§ TASK
Retype, exactly as they appear below, the lines between the line holding "6. The same weaker" and the line holding "ACT trip g-3.", both ends included.

[Data records]
>>>
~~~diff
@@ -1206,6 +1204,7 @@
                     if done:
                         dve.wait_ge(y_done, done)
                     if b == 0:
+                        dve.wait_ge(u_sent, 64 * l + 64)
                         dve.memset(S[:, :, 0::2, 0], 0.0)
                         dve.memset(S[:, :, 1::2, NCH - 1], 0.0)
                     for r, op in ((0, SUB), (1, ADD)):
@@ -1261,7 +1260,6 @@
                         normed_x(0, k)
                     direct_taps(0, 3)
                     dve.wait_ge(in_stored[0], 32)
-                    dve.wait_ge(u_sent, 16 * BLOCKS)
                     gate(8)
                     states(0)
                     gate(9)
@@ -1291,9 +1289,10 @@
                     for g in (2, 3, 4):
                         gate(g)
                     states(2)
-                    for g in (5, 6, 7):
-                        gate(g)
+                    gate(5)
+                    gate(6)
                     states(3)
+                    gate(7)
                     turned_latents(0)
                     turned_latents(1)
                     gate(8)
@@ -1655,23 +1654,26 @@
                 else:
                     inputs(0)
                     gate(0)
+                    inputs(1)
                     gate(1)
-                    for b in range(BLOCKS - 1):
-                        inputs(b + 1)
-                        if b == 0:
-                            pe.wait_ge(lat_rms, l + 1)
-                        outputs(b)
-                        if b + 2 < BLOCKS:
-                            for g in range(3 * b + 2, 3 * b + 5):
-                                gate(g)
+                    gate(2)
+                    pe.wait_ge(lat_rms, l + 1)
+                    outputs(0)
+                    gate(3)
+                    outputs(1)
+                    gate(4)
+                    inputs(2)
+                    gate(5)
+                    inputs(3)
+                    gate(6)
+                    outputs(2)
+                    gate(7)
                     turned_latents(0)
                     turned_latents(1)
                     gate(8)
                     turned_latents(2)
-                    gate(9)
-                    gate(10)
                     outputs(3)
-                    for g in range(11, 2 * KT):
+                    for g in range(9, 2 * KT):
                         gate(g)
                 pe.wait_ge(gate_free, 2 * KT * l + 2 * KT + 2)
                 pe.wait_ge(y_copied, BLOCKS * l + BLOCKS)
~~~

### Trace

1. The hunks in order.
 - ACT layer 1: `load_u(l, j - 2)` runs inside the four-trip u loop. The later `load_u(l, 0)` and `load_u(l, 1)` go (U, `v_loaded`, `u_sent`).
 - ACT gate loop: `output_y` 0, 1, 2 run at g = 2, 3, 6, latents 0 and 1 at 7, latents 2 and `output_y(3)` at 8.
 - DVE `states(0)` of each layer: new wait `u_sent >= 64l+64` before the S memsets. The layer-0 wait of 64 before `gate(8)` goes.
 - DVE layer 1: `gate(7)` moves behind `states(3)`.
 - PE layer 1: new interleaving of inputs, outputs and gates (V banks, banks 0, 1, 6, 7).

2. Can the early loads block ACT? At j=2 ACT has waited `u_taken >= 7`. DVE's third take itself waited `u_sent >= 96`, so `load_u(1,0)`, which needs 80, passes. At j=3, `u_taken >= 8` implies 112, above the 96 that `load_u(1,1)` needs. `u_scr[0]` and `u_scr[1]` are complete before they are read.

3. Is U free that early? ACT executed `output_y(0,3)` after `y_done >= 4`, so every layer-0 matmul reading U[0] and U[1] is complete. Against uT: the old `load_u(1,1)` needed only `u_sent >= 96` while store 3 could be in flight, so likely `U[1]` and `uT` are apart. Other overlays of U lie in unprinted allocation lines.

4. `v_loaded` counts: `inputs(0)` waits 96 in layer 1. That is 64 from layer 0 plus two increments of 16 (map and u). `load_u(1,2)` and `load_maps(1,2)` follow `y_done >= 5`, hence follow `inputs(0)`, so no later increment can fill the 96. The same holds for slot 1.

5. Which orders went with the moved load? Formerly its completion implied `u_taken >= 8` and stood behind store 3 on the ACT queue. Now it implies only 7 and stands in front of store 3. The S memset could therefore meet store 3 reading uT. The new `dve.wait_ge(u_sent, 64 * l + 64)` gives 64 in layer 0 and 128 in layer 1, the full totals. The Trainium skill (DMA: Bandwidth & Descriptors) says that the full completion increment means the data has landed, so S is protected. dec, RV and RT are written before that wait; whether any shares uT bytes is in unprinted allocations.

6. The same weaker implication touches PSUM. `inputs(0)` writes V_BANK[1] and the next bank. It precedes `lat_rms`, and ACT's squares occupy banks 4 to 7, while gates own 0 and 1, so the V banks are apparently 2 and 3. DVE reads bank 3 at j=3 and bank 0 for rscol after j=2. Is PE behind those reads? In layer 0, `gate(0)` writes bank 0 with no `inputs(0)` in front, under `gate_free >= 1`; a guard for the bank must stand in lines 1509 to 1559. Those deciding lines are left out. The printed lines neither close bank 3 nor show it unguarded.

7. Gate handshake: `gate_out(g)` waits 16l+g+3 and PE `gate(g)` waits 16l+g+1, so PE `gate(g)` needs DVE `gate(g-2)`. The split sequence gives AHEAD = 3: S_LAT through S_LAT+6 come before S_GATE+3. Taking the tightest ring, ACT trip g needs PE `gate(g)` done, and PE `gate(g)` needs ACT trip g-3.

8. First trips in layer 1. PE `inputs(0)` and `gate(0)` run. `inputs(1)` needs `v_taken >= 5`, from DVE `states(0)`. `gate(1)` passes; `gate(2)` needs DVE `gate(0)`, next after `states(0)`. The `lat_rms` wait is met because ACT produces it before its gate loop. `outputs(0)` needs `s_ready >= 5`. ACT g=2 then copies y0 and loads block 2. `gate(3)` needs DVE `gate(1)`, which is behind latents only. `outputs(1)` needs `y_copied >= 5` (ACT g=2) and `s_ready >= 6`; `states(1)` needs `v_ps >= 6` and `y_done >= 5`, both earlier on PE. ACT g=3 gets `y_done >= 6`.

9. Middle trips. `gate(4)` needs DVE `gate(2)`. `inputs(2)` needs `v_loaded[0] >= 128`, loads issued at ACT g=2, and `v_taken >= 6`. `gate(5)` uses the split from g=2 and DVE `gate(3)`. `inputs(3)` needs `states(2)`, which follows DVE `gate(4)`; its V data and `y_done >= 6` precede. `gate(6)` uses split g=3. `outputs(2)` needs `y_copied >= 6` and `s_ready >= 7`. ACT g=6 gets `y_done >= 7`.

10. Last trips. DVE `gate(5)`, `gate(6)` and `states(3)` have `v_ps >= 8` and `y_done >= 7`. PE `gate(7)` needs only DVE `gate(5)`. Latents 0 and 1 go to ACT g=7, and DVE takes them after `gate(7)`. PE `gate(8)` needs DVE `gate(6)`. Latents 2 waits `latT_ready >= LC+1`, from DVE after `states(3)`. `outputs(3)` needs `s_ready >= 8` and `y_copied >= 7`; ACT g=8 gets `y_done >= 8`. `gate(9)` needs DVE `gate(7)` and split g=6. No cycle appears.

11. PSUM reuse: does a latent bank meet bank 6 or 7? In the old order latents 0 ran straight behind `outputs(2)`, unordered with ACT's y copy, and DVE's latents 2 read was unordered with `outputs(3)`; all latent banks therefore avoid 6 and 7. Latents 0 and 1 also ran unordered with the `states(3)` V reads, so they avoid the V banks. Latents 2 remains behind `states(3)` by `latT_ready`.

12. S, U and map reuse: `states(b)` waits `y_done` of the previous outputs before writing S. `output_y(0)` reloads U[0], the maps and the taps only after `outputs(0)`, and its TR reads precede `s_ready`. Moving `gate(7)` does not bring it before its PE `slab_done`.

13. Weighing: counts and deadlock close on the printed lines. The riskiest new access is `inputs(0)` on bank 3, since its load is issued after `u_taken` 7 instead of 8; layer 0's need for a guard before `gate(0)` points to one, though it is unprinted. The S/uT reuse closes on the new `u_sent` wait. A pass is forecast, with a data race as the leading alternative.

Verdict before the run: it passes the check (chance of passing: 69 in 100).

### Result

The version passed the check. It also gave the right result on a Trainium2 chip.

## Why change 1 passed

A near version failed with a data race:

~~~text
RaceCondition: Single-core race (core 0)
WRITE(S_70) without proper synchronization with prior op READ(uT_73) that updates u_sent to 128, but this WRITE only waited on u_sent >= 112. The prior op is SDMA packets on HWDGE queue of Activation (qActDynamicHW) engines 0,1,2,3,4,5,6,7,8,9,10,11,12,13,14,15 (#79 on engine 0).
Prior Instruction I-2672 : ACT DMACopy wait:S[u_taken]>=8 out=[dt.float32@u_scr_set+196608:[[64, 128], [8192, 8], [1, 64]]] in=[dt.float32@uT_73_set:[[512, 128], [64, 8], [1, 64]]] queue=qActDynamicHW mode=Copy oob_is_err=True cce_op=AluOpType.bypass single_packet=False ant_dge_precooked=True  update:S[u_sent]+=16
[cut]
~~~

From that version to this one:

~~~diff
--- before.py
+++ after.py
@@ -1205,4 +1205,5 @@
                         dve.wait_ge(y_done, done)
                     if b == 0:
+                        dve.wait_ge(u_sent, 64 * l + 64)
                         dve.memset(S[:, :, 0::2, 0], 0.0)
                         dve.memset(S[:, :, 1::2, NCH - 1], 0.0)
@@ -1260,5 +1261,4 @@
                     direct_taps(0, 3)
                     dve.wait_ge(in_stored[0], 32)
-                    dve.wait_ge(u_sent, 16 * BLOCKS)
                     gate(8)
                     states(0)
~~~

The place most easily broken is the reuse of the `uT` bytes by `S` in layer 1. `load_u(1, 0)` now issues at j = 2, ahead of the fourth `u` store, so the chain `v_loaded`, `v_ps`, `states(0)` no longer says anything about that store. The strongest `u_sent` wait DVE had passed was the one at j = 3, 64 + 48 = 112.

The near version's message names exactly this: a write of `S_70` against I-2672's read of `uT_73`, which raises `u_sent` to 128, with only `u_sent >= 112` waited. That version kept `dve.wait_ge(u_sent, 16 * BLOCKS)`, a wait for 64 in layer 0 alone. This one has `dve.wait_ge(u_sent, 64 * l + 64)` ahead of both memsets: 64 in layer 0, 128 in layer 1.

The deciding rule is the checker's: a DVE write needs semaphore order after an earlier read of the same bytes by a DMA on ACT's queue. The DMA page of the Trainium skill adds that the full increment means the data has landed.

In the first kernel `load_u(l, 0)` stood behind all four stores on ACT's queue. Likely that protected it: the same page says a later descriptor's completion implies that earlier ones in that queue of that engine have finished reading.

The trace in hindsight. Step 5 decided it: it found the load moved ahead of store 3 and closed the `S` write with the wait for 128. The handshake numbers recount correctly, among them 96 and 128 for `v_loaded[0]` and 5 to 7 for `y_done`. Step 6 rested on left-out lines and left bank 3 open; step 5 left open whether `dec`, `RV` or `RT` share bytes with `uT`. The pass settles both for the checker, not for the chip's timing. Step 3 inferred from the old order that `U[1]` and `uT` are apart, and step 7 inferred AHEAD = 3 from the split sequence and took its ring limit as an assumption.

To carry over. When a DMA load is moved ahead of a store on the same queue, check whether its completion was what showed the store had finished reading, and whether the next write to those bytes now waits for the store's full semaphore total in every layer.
<<<
§ FINISHED EXERCISE
6. The same weaker implication touches PSUM. `inputs(0)` writes V_BANK[1] and the next bank. It precedes `lat_rms`, and ACT's squares occupy banks 4 to 7, while gates own 0 and 1, so the V banks are apparently 2 and 3. DVE reads bank 3 at j=3 and bank 0 for rscol after j=2. Is PE behind those reads? In layer 0, `gate(0)` writes bank 0 with no `inputs(0)` in front, under `gate_free >= 1`; a guard for the bank must stand in lines 1509 to 1559. Those deciding lines are left out. The printed lines neither close bank 3 nor show it unguarded.

7. Gate handshake: `gate_out(g)` waits 16l+g+3 and PE `gate(g)` waits 16l+g+1, so PE `gate(g)` needs DVE `gate(g-2)`. The split sequence gives AHEAD = 3: S_LAT through S_LAT+6 come before S_GATE+3. Taking the tightest ring, ACT trip g needs PE `gate(g)` done, and PE `gate(g)` needs ACT trip g-3.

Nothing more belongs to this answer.